(About this task)
Would you please transcribe, exactly as written, the lines of the entries below starting at the one that holds "ROPE_BASE = 10000.0" and ending at the one that holds "def setup_inputs(seed: int", both included?
── Input records
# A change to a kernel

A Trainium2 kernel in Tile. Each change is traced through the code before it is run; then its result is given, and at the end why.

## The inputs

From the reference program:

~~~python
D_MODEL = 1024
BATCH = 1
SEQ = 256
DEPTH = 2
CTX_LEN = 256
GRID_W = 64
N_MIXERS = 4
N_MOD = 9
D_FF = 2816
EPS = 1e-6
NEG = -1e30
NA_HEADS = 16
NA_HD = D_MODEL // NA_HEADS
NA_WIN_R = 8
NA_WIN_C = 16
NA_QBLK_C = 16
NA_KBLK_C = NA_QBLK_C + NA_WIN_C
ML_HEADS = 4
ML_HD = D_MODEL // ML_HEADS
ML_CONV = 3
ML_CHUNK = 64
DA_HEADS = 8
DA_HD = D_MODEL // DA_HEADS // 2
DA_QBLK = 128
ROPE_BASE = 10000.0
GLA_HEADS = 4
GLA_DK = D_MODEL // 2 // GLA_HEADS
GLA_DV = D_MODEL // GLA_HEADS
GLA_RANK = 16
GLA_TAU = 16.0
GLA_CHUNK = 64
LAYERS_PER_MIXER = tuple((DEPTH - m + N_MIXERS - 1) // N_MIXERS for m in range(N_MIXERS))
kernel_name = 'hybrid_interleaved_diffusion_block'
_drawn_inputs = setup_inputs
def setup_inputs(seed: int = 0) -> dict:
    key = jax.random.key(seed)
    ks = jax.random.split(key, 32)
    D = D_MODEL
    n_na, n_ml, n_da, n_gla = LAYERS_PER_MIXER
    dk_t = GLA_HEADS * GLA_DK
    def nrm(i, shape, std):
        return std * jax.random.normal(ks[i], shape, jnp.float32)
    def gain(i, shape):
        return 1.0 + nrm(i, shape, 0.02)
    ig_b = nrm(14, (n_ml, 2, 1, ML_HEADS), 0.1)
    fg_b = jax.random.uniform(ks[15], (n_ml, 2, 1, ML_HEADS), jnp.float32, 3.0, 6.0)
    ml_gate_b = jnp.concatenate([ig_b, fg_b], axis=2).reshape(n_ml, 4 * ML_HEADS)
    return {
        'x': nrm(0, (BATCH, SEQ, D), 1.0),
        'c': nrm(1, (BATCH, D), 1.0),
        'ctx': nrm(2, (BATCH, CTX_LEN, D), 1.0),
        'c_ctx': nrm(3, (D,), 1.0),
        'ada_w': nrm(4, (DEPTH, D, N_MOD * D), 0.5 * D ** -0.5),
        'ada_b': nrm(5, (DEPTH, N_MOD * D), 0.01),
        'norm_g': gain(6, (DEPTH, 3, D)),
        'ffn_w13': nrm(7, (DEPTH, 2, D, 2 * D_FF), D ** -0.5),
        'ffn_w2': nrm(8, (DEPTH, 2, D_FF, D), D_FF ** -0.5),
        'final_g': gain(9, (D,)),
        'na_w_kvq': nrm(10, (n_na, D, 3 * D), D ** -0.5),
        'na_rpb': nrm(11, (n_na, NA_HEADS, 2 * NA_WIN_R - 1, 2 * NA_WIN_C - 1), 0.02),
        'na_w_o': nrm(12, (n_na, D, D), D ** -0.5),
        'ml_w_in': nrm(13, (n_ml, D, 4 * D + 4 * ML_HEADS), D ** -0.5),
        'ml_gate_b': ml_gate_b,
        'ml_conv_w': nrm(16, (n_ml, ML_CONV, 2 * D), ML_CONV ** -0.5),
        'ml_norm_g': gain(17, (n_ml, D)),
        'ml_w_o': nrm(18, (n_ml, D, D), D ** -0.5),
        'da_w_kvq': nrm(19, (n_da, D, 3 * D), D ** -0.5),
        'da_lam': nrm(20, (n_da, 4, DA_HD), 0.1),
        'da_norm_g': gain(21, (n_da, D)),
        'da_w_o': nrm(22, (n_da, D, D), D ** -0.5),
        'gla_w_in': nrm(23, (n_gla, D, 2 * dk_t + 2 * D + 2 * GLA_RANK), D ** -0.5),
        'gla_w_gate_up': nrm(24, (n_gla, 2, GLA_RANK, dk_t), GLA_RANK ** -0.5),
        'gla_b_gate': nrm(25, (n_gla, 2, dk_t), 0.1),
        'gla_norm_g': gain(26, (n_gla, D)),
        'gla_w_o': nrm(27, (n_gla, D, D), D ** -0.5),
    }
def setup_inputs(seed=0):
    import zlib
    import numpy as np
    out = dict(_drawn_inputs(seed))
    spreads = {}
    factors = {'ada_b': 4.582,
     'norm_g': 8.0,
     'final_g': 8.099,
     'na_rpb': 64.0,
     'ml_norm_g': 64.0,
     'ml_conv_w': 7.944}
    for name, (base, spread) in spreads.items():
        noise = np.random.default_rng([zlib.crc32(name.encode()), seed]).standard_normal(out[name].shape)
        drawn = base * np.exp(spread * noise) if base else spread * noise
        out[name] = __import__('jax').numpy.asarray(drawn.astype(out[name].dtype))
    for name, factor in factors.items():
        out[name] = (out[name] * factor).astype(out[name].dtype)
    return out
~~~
────
(Your solution)
ROPE_BASE = 10000.0
GLA_HEADS = 4
GLA_DK = D_MODEL // 2 // GLA_HEADS
GLA_DV = D_MODEL // GLA_HEADS
GLA_RANK = 16
GLA_TAU = 16.0
GLA_CHUNK = 64
LAYERS_PER_MIXER = tuple((DEPTH - m + N_MIXERS - 1) // N_MIXERS for m in range(N_MIXERS))
kernel_name = 'hybrid_interleaved_diffusion_block'
_drawn_inputs = setup_inputs
def setup_inputs(seed: int = 0) -> dict:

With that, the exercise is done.